Top of Data supplied

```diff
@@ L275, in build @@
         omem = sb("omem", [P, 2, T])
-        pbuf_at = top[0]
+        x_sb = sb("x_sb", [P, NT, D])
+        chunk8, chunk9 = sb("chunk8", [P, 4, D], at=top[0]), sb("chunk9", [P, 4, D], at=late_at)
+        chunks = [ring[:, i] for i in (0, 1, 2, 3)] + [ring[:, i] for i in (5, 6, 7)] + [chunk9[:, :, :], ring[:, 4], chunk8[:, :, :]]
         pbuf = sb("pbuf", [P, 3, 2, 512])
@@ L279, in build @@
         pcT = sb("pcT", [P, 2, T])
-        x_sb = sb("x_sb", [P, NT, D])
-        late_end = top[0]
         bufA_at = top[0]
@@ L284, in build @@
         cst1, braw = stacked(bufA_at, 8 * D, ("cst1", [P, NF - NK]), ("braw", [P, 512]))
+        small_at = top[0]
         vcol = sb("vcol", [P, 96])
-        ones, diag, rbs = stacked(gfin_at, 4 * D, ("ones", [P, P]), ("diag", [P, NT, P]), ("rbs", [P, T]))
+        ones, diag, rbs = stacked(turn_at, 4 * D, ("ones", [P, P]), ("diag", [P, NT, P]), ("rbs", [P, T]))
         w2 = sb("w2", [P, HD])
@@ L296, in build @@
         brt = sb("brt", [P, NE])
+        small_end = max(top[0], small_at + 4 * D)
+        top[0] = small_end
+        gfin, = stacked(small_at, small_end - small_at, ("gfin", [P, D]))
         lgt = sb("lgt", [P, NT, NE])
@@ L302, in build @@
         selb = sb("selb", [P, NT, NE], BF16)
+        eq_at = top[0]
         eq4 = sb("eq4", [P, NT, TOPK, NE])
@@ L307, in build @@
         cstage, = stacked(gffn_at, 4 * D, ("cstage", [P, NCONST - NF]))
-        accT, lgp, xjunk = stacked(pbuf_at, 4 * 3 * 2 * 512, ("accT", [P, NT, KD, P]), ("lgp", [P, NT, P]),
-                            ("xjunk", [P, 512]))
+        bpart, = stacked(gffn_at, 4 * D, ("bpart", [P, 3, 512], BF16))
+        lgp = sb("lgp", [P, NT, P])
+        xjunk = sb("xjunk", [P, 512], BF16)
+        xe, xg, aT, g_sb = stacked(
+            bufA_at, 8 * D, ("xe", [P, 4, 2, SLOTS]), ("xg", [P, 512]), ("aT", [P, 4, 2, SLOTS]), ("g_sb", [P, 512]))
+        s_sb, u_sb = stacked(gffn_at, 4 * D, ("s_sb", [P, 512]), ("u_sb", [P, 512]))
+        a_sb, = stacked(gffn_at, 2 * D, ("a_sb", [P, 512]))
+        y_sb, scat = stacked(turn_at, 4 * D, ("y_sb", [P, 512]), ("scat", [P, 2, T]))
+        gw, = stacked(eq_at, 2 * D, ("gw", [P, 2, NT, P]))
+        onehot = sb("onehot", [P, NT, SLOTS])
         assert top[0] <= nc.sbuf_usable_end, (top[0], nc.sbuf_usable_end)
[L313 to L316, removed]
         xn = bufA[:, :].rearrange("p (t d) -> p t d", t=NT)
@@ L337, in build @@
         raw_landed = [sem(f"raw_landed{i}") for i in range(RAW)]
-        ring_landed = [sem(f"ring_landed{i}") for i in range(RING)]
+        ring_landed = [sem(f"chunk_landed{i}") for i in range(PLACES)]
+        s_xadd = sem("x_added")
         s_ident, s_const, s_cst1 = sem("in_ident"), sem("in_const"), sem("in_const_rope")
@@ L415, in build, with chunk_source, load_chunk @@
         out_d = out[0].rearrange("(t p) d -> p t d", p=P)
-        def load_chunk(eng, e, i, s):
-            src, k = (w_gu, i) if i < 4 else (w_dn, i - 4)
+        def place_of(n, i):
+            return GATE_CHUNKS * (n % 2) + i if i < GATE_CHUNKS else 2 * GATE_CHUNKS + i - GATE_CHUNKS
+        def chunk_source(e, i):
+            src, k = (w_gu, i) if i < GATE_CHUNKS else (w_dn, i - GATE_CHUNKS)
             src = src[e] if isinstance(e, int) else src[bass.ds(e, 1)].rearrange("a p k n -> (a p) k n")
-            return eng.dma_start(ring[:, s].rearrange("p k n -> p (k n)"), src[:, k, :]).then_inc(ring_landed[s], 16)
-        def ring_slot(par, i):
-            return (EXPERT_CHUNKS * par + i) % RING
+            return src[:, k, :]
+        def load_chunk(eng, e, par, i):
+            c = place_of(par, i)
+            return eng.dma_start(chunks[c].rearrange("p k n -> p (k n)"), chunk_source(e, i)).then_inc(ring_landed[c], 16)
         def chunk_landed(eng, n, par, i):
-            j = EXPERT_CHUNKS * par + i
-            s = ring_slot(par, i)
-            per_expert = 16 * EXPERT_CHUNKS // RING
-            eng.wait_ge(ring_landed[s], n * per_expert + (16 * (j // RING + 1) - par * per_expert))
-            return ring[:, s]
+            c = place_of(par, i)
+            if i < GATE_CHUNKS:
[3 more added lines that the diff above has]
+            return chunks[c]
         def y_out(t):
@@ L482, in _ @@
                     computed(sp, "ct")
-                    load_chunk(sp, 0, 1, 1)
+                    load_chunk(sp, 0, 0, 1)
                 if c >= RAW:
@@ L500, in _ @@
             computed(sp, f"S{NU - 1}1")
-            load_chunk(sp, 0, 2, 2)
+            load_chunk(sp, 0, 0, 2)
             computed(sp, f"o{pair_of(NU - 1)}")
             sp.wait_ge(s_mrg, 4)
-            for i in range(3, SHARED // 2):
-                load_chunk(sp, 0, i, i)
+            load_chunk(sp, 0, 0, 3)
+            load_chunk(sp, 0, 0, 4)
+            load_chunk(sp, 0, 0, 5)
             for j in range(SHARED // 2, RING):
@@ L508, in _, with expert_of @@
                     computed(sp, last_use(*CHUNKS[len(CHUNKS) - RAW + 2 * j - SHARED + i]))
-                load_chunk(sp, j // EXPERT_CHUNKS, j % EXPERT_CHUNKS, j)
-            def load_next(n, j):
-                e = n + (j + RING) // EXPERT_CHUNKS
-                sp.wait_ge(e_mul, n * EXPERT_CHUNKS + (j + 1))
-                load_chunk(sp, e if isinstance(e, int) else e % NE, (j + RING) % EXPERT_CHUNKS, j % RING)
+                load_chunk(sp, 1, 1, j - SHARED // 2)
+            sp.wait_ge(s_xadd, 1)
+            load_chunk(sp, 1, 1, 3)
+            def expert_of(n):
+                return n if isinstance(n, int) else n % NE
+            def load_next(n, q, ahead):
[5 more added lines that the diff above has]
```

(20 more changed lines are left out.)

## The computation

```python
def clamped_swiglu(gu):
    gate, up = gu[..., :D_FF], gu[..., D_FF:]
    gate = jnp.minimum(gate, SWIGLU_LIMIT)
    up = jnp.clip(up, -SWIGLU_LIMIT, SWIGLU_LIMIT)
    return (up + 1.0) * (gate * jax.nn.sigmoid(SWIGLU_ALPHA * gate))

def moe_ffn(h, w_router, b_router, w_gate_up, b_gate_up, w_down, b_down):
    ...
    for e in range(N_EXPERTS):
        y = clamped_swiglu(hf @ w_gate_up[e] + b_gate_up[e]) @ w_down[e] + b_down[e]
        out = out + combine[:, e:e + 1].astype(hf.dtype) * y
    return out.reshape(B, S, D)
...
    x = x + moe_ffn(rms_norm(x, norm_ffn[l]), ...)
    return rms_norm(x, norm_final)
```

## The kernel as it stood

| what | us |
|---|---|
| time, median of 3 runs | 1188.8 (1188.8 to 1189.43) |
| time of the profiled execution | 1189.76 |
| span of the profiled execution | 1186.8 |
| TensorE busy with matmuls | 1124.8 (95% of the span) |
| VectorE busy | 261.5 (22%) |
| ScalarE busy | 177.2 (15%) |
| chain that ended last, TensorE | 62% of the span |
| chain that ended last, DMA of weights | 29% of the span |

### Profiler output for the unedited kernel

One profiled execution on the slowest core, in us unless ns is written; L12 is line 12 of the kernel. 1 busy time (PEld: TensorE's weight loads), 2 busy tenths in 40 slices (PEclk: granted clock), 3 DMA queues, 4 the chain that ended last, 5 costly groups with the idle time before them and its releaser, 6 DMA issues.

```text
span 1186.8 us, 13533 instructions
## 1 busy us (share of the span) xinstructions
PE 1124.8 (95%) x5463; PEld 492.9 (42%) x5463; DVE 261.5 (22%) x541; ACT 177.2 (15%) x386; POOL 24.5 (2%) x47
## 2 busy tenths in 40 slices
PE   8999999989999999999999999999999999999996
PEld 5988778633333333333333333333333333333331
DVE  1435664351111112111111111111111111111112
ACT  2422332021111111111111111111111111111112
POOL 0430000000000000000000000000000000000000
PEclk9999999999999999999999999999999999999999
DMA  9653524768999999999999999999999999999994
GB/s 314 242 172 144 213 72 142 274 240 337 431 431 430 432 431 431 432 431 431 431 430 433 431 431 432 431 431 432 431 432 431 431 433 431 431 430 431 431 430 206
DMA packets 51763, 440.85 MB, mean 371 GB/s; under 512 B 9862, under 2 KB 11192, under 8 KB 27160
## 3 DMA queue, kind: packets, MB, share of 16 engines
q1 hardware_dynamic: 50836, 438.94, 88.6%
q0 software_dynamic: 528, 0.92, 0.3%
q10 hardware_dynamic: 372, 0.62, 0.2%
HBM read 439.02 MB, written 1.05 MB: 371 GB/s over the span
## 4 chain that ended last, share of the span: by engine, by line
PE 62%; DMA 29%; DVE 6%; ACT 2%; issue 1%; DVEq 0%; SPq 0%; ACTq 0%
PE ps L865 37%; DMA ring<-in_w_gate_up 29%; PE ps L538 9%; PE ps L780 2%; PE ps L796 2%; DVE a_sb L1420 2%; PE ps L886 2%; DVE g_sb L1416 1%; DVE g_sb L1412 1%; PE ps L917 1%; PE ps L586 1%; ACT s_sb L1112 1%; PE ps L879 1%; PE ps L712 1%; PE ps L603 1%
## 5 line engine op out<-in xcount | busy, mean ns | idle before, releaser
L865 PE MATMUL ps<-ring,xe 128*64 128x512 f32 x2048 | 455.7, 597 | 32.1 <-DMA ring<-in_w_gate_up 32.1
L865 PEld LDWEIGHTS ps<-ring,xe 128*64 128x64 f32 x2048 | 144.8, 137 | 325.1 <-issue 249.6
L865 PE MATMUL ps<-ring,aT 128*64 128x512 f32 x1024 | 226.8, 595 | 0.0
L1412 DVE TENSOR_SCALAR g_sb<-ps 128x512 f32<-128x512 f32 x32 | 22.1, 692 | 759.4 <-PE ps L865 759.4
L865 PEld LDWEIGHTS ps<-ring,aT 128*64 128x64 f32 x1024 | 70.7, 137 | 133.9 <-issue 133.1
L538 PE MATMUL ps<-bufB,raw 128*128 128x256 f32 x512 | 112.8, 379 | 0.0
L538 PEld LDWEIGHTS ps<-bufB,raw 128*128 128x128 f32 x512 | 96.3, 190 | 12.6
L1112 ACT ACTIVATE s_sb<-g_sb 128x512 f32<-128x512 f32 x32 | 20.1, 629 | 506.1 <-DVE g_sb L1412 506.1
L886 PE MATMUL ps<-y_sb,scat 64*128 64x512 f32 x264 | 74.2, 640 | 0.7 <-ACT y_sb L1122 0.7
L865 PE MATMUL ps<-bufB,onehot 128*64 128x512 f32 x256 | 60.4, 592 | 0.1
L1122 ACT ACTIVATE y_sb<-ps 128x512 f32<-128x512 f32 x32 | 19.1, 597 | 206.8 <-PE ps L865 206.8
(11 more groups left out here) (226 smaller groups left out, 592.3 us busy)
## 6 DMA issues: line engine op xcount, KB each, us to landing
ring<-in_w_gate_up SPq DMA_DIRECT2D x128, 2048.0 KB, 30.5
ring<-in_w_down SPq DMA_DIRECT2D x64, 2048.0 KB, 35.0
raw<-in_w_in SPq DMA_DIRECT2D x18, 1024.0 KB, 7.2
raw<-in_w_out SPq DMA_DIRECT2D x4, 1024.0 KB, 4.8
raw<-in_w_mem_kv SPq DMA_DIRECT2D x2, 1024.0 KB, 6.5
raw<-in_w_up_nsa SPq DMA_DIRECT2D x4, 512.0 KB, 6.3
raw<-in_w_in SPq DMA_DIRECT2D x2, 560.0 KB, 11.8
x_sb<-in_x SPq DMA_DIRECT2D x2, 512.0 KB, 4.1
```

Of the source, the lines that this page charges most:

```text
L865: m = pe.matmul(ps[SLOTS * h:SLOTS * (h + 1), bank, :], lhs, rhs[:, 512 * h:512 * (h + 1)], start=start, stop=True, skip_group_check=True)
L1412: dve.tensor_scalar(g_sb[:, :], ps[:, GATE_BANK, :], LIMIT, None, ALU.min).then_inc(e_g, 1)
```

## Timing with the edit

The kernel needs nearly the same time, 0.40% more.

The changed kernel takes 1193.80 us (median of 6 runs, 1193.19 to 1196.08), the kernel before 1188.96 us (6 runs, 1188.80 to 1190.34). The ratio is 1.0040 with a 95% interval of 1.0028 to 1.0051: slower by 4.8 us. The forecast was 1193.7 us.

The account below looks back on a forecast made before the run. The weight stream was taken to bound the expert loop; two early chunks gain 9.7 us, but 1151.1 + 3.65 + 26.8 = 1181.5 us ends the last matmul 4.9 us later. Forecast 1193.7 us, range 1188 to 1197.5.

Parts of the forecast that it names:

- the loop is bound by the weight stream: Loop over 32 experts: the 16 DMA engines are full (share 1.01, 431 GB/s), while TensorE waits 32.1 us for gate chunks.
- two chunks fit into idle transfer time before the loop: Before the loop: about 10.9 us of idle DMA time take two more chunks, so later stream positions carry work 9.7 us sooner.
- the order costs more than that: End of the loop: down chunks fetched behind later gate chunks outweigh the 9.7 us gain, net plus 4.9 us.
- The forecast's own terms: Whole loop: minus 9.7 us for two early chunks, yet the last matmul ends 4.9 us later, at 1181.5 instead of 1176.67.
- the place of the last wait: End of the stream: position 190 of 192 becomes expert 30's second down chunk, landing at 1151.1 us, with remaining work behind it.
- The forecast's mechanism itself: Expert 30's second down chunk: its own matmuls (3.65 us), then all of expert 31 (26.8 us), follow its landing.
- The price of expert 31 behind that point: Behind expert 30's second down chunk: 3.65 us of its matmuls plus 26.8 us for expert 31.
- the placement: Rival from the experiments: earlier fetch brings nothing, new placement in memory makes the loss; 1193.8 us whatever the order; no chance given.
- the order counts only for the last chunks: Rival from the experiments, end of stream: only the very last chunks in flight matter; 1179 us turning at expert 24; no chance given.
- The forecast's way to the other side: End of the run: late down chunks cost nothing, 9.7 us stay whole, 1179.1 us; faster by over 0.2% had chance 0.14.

Bottom of Data supplied

### Task details
Please report every line among the entries that includes "POOL".

### Response box
PE 1124.8 (95%) x5463; PEld 492.9 (42%) x5463; DVE 261.5 (22%) x541; ACT 177.2 (15%) x386; POOL 24.5 (2%) x47
POOL 0430000000000000000000000000000000000000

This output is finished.